» ACTIVITY
Where does the word "base" occur in the entries below? Copy every line that has it.

» DATA FOR REVIEW
=== Begin Enclosure ===

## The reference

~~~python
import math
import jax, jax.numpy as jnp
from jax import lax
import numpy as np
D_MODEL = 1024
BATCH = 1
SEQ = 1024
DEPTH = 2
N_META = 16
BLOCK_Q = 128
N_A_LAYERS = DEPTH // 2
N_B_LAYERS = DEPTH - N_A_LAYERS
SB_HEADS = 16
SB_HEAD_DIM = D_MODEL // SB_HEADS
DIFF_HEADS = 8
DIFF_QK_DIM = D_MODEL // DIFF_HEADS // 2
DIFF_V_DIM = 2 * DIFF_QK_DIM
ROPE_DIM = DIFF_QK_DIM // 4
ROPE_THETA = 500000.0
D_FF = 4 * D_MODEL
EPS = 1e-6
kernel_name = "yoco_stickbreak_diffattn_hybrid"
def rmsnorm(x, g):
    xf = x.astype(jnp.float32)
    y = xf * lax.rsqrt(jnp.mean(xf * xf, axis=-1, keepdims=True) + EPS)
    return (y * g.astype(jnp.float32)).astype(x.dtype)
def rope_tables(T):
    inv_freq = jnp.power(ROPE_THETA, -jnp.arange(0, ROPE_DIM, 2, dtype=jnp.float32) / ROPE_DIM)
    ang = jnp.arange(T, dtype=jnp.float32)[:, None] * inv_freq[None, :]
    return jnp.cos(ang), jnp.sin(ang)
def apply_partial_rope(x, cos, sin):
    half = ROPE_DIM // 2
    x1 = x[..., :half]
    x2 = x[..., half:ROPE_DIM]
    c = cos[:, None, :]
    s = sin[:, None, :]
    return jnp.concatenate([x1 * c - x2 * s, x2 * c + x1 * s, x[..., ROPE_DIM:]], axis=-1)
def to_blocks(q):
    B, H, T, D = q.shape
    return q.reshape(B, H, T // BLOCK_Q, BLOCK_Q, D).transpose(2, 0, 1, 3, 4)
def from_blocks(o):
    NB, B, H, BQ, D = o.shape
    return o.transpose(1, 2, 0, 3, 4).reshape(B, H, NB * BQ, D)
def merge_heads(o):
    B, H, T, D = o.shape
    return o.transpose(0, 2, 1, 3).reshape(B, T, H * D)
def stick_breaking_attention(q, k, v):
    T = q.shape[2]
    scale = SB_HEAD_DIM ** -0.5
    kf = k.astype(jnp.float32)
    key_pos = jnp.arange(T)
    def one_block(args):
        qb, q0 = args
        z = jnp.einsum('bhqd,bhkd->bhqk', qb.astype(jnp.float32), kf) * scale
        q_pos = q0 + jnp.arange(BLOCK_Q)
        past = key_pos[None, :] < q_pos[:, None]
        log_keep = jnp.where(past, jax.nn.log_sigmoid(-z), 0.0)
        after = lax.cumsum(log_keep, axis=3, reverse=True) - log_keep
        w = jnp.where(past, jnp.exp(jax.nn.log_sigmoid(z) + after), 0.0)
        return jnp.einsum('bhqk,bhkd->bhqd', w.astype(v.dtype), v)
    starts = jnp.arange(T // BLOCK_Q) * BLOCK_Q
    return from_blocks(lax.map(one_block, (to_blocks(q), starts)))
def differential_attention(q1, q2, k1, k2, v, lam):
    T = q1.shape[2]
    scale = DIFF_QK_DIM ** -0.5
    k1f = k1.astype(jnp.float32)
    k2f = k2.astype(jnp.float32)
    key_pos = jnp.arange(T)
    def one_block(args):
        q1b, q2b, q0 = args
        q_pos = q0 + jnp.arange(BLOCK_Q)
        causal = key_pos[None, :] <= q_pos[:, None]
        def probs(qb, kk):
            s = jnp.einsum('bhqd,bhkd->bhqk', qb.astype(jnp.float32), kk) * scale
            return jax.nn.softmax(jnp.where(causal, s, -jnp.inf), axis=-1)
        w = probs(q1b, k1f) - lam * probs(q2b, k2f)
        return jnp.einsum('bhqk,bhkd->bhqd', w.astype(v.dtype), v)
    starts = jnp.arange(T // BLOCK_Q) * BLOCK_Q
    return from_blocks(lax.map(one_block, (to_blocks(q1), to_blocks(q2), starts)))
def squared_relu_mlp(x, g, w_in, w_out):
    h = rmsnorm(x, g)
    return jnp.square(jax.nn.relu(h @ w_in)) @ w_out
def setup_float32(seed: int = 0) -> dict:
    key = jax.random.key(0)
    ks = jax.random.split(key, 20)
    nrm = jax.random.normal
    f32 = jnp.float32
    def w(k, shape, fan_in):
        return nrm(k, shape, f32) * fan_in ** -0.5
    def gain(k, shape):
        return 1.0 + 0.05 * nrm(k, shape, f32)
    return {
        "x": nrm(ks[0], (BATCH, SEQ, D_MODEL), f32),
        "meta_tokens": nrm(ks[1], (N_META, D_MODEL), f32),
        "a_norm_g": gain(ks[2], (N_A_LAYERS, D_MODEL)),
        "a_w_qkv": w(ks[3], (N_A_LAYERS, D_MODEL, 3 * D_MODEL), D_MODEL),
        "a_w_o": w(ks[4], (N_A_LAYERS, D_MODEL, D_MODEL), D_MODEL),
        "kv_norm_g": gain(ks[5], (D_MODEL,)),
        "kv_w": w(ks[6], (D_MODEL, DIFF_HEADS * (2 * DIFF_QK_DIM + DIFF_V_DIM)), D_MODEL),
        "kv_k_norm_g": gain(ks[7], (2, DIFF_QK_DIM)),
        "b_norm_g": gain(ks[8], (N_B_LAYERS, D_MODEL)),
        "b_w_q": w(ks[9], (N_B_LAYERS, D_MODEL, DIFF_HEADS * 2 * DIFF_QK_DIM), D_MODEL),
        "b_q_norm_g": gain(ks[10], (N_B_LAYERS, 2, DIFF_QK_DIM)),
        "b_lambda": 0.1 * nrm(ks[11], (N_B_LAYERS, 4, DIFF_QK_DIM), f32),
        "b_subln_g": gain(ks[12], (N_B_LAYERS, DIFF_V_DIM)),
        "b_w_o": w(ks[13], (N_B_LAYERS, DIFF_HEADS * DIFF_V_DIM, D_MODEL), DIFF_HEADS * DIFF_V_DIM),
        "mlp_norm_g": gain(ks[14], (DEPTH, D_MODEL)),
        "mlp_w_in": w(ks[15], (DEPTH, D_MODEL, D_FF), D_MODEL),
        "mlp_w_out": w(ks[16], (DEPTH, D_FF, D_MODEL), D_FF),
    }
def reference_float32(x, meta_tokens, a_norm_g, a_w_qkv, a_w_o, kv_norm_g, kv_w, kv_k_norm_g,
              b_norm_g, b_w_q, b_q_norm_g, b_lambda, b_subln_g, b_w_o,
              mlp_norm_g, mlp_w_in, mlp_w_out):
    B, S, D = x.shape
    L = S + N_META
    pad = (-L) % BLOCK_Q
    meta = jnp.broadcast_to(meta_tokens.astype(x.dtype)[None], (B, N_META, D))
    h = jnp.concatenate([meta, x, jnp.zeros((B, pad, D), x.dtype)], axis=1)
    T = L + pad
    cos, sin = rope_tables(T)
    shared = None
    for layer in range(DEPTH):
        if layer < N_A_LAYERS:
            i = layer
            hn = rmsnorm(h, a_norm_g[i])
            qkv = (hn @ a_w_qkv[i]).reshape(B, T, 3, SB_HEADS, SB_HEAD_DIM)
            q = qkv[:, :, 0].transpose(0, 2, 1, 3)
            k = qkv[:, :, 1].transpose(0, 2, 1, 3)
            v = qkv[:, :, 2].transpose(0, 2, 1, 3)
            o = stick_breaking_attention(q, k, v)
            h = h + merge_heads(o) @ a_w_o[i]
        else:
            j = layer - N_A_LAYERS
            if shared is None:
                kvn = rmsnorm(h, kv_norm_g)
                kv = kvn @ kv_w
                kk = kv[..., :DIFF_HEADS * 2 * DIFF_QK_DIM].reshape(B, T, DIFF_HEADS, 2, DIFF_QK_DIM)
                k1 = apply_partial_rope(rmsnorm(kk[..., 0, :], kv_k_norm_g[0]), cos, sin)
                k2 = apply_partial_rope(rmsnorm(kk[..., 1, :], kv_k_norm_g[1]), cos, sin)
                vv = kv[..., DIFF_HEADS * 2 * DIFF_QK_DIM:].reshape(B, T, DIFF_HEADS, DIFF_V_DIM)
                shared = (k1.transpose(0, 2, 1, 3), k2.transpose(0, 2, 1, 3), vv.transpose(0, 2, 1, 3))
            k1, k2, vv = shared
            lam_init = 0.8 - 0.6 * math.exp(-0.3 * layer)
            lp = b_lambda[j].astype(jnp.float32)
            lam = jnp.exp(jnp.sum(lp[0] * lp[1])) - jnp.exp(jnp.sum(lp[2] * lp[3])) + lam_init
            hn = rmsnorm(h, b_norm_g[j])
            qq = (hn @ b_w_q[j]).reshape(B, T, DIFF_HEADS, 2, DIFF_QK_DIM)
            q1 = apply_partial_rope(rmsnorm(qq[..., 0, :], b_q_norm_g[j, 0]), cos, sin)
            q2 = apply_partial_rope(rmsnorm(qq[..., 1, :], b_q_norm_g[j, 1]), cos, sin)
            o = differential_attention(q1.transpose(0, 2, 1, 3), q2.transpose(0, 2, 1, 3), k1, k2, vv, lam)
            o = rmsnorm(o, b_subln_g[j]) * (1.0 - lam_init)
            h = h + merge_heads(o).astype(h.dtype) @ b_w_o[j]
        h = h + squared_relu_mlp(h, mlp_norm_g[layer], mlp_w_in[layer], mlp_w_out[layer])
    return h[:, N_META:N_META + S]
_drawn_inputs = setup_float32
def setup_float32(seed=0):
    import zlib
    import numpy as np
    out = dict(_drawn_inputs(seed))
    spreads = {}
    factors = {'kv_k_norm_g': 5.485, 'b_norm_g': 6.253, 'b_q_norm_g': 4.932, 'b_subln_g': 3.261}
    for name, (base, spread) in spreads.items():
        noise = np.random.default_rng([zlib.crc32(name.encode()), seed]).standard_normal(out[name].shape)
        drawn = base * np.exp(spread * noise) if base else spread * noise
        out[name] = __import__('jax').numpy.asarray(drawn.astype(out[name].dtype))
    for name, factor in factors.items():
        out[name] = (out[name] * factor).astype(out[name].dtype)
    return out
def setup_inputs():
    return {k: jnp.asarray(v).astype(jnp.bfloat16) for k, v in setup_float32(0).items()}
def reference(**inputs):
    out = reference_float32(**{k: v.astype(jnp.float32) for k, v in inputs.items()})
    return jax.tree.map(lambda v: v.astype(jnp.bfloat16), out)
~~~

=== End Enclosure ===

» RESULT OF THE EXERCISE
    for name, (base, spread) in spreads.items():
        drawn = base * np.exp(spread * noise) if base else spread * noise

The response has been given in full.